- **Prompt**
Across the listing that follows, work out how many lines carry the string "bank". Provide that number and nothing else.

- **Stored data**
-- -- --

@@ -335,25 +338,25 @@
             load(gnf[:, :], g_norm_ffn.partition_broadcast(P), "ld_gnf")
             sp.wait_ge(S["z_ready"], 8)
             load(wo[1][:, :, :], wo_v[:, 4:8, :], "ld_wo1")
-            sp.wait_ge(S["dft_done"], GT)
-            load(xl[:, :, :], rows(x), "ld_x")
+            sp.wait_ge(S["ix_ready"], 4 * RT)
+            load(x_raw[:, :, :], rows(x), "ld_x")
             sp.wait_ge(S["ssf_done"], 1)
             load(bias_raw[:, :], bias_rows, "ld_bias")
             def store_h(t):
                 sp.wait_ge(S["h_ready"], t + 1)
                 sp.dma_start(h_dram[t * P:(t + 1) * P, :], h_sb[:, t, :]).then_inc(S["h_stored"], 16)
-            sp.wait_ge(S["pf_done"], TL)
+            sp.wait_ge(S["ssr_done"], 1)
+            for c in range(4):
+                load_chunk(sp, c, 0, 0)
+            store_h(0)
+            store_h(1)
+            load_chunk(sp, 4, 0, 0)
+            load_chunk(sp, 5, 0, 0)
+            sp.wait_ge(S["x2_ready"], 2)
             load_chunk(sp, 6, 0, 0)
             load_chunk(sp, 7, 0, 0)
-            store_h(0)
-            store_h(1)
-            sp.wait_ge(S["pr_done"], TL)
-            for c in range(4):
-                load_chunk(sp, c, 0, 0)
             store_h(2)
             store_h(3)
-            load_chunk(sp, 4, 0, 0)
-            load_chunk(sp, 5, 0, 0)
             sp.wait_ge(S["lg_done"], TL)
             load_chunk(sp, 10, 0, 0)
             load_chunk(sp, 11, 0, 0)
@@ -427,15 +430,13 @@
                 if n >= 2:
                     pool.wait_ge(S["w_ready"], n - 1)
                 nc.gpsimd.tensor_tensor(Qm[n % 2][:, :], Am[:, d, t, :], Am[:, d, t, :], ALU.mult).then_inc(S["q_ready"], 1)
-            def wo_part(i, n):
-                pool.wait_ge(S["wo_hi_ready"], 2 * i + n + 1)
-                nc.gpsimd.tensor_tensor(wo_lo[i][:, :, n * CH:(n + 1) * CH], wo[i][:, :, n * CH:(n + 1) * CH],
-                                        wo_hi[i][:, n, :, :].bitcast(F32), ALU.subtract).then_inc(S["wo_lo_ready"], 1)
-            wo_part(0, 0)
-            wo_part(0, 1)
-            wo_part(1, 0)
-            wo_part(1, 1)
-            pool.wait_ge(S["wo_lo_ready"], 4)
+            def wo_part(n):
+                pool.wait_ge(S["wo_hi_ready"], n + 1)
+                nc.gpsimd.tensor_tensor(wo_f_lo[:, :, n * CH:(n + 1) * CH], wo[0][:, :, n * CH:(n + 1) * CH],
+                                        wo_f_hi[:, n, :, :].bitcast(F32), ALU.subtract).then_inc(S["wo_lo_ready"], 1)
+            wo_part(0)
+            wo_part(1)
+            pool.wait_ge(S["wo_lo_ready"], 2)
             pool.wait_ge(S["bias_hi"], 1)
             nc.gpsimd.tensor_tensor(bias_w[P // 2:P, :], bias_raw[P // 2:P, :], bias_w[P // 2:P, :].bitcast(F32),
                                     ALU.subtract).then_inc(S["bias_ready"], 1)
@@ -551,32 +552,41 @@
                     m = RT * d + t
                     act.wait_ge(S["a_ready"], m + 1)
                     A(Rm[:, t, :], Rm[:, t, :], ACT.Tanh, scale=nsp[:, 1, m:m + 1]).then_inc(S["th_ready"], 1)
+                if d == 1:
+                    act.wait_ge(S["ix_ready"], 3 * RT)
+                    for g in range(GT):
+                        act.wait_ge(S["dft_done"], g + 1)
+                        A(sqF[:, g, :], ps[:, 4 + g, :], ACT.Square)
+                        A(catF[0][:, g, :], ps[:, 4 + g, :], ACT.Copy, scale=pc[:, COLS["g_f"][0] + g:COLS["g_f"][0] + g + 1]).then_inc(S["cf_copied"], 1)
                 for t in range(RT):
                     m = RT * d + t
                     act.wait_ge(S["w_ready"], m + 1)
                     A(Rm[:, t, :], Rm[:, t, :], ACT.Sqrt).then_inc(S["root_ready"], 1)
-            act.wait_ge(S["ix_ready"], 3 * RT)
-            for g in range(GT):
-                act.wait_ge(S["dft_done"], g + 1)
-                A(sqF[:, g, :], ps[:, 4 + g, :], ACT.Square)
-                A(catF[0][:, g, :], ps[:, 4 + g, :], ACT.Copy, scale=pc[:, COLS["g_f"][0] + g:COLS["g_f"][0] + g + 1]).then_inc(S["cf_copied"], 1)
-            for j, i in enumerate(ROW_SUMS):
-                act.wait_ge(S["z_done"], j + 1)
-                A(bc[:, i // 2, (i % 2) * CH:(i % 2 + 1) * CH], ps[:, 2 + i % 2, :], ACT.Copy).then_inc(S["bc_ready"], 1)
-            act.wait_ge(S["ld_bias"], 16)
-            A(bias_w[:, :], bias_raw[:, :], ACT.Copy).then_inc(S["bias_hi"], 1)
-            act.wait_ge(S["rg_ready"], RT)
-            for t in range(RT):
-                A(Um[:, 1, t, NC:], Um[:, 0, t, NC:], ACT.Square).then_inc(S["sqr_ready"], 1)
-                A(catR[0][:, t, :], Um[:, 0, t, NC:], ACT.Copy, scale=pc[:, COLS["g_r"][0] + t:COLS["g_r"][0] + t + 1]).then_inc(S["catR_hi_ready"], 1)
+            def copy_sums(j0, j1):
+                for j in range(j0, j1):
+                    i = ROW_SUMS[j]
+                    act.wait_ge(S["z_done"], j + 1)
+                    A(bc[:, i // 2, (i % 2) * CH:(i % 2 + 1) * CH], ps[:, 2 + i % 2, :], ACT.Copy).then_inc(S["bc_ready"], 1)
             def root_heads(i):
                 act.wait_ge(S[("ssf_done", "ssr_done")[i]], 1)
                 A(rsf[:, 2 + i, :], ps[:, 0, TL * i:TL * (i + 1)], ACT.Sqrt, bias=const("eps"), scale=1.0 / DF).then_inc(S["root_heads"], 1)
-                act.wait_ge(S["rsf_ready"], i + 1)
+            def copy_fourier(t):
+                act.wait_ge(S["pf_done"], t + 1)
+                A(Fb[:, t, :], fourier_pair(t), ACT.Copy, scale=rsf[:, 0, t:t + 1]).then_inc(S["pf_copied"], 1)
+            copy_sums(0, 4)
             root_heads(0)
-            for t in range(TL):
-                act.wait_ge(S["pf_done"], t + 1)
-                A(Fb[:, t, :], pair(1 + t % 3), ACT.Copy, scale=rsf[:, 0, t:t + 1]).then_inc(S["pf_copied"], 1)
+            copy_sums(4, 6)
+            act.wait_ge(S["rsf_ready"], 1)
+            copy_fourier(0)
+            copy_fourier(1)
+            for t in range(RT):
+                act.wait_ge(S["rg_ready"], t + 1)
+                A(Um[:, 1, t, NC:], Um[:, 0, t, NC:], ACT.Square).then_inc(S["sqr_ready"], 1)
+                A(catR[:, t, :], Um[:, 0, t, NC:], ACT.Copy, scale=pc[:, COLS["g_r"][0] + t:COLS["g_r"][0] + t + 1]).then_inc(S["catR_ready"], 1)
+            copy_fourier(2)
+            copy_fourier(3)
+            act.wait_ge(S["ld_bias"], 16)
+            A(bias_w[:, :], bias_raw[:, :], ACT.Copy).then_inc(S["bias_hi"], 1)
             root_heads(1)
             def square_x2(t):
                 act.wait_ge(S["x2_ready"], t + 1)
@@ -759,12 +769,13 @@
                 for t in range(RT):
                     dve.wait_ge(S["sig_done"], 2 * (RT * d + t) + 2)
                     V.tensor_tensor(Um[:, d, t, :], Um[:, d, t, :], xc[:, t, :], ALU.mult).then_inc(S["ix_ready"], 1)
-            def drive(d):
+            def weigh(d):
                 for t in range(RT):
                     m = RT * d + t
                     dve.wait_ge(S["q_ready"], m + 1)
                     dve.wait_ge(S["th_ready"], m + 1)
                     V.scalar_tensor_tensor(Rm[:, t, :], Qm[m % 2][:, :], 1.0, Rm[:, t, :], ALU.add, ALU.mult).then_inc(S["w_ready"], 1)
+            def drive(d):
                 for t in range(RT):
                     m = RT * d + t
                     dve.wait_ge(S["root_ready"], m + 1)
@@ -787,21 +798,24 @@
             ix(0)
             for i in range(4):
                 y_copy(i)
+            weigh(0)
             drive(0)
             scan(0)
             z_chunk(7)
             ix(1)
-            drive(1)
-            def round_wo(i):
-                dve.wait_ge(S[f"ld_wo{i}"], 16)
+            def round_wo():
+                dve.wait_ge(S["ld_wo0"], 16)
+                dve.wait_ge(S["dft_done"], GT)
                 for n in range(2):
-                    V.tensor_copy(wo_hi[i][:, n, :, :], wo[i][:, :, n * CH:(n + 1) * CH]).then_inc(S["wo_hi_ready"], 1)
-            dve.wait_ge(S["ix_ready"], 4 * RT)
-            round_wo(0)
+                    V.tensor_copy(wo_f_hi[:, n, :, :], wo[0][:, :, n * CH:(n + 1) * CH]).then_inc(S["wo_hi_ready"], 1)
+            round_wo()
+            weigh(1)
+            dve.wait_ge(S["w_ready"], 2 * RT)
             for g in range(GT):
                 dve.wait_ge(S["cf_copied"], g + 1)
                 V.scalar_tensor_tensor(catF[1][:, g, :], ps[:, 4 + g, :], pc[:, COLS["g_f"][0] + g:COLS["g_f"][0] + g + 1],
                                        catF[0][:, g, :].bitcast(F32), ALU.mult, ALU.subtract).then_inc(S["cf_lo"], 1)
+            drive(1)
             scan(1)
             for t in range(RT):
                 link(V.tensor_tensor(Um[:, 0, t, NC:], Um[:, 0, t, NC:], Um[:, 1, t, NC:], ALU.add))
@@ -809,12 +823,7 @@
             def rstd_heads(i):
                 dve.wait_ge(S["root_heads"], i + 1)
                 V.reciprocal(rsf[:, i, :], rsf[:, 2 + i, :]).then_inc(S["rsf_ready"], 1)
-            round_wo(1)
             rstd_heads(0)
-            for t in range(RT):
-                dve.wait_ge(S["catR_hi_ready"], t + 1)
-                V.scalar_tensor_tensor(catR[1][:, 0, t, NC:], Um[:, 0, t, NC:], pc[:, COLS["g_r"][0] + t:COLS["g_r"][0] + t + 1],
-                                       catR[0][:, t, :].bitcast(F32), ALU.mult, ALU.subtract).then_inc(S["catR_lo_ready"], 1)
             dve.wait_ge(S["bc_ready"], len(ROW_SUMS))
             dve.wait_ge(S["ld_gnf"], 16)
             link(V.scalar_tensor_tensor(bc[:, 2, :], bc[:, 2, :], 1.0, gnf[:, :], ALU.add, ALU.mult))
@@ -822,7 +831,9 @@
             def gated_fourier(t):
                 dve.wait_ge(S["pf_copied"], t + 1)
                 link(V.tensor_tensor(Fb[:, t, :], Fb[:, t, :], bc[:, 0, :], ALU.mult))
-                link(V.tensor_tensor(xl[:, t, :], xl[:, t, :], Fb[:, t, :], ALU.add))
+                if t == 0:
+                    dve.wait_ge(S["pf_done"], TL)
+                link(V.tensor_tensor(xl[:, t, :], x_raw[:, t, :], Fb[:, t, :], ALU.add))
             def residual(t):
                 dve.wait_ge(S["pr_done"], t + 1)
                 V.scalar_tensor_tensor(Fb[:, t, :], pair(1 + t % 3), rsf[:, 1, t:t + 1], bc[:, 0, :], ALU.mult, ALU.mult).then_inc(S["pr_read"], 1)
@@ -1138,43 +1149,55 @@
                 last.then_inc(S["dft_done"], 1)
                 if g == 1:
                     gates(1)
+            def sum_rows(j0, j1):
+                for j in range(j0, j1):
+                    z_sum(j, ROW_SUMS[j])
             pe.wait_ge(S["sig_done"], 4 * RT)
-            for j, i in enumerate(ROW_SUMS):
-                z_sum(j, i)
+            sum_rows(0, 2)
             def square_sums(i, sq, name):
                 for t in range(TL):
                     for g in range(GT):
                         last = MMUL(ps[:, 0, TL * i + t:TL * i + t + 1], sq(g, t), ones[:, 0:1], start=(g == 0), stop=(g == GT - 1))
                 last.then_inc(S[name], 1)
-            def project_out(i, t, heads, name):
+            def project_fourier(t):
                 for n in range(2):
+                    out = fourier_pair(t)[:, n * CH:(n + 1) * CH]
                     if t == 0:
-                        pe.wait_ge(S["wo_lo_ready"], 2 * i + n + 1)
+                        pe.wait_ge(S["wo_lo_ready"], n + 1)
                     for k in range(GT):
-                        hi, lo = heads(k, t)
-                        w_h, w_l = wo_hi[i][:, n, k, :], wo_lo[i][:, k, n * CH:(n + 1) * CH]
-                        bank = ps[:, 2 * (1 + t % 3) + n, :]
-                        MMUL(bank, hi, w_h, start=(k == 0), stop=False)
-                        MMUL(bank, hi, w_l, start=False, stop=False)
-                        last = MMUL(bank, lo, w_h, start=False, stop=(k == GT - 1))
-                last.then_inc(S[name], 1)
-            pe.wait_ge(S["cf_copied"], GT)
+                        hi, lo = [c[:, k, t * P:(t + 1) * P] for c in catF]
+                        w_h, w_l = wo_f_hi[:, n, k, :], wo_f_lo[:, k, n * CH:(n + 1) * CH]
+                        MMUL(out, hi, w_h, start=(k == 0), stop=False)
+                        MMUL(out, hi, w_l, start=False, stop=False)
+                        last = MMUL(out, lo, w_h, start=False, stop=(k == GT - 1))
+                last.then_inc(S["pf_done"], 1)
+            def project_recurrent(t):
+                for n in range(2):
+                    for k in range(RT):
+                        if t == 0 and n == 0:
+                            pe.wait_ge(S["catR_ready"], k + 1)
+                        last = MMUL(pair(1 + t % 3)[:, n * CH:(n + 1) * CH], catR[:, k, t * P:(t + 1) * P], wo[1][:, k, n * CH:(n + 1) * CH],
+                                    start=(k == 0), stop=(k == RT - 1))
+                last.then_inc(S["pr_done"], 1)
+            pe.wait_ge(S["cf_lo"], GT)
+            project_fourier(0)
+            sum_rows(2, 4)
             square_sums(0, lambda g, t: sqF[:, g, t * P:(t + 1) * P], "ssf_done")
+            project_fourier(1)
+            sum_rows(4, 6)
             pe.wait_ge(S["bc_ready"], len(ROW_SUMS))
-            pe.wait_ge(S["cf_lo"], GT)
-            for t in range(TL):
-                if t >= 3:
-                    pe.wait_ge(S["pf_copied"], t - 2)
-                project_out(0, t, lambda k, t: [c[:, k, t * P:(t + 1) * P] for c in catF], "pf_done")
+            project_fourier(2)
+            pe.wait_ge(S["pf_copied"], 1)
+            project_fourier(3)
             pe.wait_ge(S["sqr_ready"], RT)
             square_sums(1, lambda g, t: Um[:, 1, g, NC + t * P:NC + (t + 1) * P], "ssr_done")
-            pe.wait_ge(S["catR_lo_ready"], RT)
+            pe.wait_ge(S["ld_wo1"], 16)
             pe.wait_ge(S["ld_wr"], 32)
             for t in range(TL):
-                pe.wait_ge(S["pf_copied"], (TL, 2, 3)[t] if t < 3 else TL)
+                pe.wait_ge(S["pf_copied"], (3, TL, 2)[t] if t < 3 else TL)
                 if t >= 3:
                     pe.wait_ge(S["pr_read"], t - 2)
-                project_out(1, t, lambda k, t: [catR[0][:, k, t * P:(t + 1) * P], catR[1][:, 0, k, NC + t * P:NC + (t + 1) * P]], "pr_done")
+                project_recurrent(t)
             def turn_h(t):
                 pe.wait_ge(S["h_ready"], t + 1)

-- -- --

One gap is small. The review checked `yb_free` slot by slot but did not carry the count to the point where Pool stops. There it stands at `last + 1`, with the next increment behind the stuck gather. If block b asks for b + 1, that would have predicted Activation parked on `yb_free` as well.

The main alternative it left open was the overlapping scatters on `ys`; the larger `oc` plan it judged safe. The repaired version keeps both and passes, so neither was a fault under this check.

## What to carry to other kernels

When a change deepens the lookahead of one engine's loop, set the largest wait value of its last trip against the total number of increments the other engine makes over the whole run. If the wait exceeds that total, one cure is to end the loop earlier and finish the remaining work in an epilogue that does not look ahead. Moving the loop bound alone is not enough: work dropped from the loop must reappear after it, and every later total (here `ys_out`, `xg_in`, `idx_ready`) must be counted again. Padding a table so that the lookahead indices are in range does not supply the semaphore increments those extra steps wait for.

-- -- --

- **Task solution**
4